[Exercise description]:
When you answer, give every record back exactly as written.

┄┄┄┄┄┄

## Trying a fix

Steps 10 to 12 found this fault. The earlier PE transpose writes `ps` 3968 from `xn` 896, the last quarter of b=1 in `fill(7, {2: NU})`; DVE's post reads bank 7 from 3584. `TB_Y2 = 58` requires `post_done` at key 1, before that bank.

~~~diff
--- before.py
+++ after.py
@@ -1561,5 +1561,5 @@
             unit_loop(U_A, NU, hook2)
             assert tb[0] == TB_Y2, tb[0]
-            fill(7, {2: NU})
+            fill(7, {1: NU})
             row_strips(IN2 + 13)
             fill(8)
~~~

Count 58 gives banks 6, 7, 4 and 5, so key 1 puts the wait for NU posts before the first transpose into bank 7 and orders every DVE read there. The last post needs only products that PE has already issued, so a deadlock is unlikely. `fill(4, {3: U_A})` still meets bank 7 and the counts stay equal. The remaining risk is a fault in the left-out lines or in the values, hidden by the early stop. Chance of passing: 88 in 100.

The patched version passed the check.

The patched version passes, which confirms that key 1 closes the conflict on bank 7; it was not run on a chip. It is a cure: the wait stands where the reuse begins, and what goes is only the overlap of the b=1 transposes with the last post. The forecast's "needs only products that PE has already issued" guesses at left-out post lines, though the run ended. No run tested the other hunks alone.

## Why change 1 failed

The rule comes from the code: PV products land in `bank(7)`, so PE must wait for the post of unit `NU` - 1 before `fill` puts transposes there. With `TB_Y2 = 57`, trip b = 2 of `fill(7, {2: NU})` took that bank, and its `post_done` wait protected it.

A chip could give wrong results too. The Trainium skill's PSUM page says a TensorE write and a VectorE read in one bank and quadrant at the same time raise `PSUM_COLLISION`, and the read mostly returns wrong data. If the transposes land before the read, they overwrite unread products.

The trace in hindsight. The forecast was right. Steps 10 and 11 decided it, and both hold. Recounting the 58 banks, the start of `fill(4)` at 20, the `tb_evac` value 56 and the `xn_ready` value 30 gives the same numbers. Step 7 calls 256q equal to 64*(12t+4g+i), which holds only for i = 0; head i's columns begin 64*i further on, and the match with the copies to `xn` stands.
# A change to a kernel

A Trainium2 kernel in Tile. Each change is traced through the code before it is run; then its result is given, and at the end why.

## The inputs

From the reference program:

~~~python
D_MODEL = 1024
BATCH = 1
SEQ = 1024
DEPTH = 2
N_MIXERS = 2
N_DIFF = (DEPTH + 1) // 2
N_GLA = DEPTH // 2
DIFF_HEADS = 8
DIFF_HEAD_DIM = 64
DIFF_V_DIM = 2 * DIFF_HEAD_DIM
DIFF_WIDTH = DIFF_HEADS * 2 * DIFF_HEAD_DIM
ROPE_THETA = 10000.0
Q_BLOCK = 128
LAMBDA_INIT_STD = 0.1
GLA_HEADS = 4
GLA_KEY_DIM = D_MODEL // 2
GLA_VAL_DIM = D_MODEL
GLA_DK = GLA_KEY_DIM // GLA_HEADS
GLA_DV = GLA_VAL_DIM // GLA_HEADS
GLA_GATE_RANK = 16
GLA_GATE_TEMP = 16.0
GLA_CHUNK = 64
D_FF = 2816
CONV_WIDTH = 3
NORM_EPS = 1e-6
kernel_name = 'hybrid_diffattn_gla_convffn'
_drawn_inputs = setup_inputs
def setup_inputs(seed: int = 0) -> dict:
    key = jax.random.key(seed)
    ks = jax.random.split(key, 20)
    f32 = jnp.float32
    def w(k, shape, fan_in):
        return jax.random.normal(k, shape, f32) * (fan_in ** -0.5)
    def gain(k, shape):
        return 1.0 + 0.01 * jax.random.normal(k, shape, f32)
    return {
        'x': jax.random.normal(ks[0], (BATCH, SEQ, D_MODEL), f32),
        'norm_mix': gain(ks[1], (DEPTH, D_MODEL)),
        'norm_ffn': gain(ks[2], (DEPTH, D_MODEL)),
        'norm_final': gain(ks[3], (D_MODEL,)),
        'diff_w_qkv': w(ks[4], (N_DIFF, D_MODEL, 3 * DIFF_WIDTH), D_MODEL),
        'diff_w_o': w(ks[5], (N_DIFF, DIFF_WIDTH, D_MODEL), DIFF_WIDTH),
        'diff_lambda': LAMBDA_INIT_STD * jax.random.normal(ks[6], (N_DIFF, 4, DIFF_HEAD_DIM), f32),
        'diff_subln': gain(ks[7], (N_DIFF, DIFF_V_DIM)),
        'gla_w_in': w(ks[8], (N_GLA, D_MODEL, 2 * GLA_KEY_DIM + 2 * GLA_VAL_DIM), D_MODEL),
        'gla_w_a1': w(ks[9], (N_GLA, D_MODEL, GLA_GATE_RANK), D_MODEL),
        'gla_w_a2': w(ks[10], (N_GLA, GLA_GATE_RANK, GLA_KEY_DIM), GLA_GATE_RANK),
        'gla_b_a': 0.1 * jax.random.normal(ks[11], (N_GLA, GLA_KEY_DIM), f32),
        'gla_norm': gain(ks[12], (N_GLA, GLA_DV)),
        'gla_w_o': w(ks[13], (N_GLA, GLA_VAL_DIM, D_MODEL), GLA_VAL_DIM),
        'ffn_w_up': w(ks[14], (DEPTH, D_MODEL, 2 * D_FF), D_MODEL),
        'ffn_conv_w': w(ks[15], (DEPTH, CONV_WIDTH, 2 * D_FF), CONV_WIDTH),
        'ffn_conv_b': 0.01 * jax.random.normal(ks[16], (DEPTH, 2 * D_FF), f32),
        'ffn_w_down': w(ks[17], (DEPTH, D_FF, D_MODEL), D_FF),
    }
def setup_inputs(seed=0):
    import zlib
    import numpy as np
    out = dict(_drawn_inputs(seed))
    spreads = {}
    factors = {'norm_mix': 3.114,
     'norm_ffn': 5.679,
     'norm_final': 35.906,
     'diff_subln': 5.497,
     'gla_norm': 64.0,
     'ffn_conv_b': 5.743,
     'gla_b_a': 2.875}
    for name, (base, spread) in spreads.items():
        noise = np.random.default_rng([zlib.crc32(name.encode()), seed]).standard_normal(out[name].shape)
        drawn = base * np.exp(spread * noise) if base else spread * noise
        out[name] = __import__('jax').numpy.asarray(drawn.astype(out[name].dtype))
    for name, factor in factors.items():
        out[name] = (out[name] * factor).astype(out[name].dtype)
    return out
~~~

┄┄┄┄┄┄

[Answer]:
## Trying a fix

Steps 10 to 12 found this fault. The earlier PE transpose writes `ps` 3968 from `xn` 896, the last quarter of b=1 in `fill(7, {2: NU})`; DVE's post reads bank 7 from 3584. `TB_Y2 = 58` requires `post_done` at key 1, before that bank.

~~~diff
--- before.py
+++ after.py
@@ -1561,5 +1561,5 @@
             unit_loop(U_A, NU, hook2)
             assert tb[0] == TB_Y2, tb[0]
-            fill(7, {2: NU})
+            fill(7, {1: NU})
             row_strips(IN2 + 13)
             fill(8)
~~~

Count 58 gives banks 6, 7, 4 and 5, so key 1 puts the wait for NU posts before the first transpose into bank 7 and orders every DVE read there. The last post needs only products that PE has already issued, so a deadlock is unlikely. `fill(4, {3: U_A})` still meets bank 7 and the counts stay equal. The remaining risk is a fault in the left-out lines or in the values, hidden by the early stop. Chance of passing: 88 in 100.

The patched version passed the check.

The patched version passes, which confirms that key 1 closes the conflict on bank 7; it was not run on a chip. It is a cure: the wait stands where the reuse begins, and what goes is only the overlap of the b=1 transposes with the last post. The forecast's "needs only products that PE has already issued" guesses at left-out post lines, though the run ended. No run tested the other hunks alone.

## Why change 1 failed

The rule comes from the code: PV products land in `bank(7)`, so PE must wait for the post of unit `NU` - 1 before `fill` puts transposes there. With `TB_Y2 = 57`, trip b = 2 of `fill(7, {2: NU})` took that bank, and its `post_done` wait protected it.

A chip could give wrong results too. The Trainium skill's PSUM page says a TensorE write and a VectorE read in one bank and quadrant at the same time raise `PSUM_COLLISION`, and the read mostly returns wrong data. If the transposes land before the read, they overwrite unread products.

The trace in hindsight. The forecast was right. Steps 10 and 11 decided it, and both hold. Recounting the 58 banks, the start of `fill(4)` at 20, the `tb_evac` value 56 and the `xn_ready` value 30 gives the same numbers. Step 7 calls 256q equal to 64*(12t+4g+i), which holds only for i = 0; head i's columns begin 64*i further on, and the match with the copies to `xn` stands.
# A change to a kernel

A Trainium2 kernel in Tile. Each change is traced through the code before it is run; then its result is given, and at the end why.

## The inputs

From the reference program:

~~~python
D_MODEL = 1024
BATCH = 1
SEQ = 1024
DEPTH = 2
N_MIXERS = 2
N_DIFF = (DEPTH + 1) // 2
N_GLA = DEPTH // 2
DIFF_HEADS = 8
DIFF_HEAD_DIM = 64
DIFF_V_DIM = 2 * DIFF_HEAD_DIM
DIFF_WIDTH = DIFF_HEADS * 2 * DIFF_HEAD_DIM
ROPE_THETA = 10000.0
Q_BLOCK = 128
LAMBDA_INIT_STD = 0.1
GLA_HEADS = 4
GLA_KEY_DIM = D_MODEL // 2
GLA_VAL_DIM = D_MODEL
GLA_DK = GLA_KEY_DIM // GLA_HEADS
GLA_DV = GLA_VAL_DIM // GLA_HEADS
GLA_GATE_RANK = 16
GLA_GATE_TEMP = 16.0
GLA_CHUNK = 64
D_FF = 2816
CONV_WIDTH = 3
NORM_EPS = 1e-6
kernel_name = 'hybrid_diffattn_gla_convffn'
_drawn_inputs = setup_inputs
def setup_inputs(seed: int = 0) -> dict:
    key = jax.random.key(seed)
    ks = jax.random.split(key, 20)
    f32 = jnp.float32
    def w(k, shape, fan_in):
        return jax.random.normal(k, shape, f32) * (fan_in ** -0.5)
    def gain(k, shape):
        return 1.0 + 0.01 * jax.random.normal(k, shape, f32)
    return {
        'x': jax.random.normal(ks[0], (BATCH, SEQ, D_MODEL), f32),
        'norm_mix': gain(ks[1], (DEPTH, D_MODEL)),
        'norm_ffn': gain(ks[2], (DEPTH, D_MODEL)),
        'norm_final': gain(ks[3], (D_MODEL,)),
        'diff_w_qkv': w(ks[4], (N_DIFF, D_MODEL, 3 * DIFF_WIDTH), D_MODEL),
        'diff_w_o': w(ks[5], (N_DIFF, DIFF_WIDTH, D_MODEL), DIFF_WIDTH),
        'diff_lambda': LAMBDA_INIT_STD * jax.random.normal(ks[6], (N_DIFF, 4, DIFF_HEAD_DIM), f32),
        'diff_subln': gain(ks[7], (N_DIFF, DIFF_V_DIM)),
        'gla_w_in': w(ks[8], (N_GLA, D_MODEL, 2 * GLA_KEY_DIM + 2 * GLA_VAL_DIM), D_MODEL),
        'gla_w_a1': w(ks[9], (N_GLA, D_MODEL, GLA_GATE_RANK), D_MODEL),
        'gla_w_a2': w(ks[10], (N_GLA, GLA_GATE_RANK, GLA_KEY_DIM), GLA_GATE_RANK),
        'gla_b_a': 0.1 * jax.random.normal(ks[11], (N_GLA, GLA_KEY_DIM), f32),
        'gla_norm': gain(ks[12], (N_GLA, GLA_DV)),
        'gla_w_o': w(ks[13], (N_GLA, GLA_VAL_DIM, D_MODEL), GLA_VAL_DIM),
        'ffn_w_up': w(ks[14], (DEPTH, D_MODEL, 2 * D_FF), D_MODEL),
        'ffn_conv_w': w(ks[15], (DEPTH, CONV_WIDTH, 2 * D_FF), CONV_WIDTH),
        'ffn_conv_b': 0.01 * jax.random.normal(ks[16], (DEPTH, 2 * D_FF), f32),
        'ffn_w_down': w(ks[17], (DEPTH, D_FF, D_MODEL), D_FF),
    }
def setup_inputs(seed=0):
    import zlib
    import numpy as np
    out = dict(_drawn_inputs(seed))
    spreads = {}
    factors = {'norm_mix': 3.114,
     'norm_ffn': 5.679,
     'norm_final': 35.906,
     'diff_subln': 5.497,
     'gla_norm': 64.0,
     'ffn_conv_b': 5.743,
     'gla_b_a': 2.875}
    for name, (base, spread) in spreads.items():
        noise = np.random.default_rng([zlib.crc32(name.encode()), seed]).standard_normal(out[name].shape)
        drawn = base * np.exp(spread * noise) if base else spread * noise
        out[name] = __import__('jax').numpy.asarray(drawn.astype(out[name].dtype))
    for name, factor in factors.items():
        out[name] = (out[name] * factor).astype(out[name].dtype)
    return out
~~~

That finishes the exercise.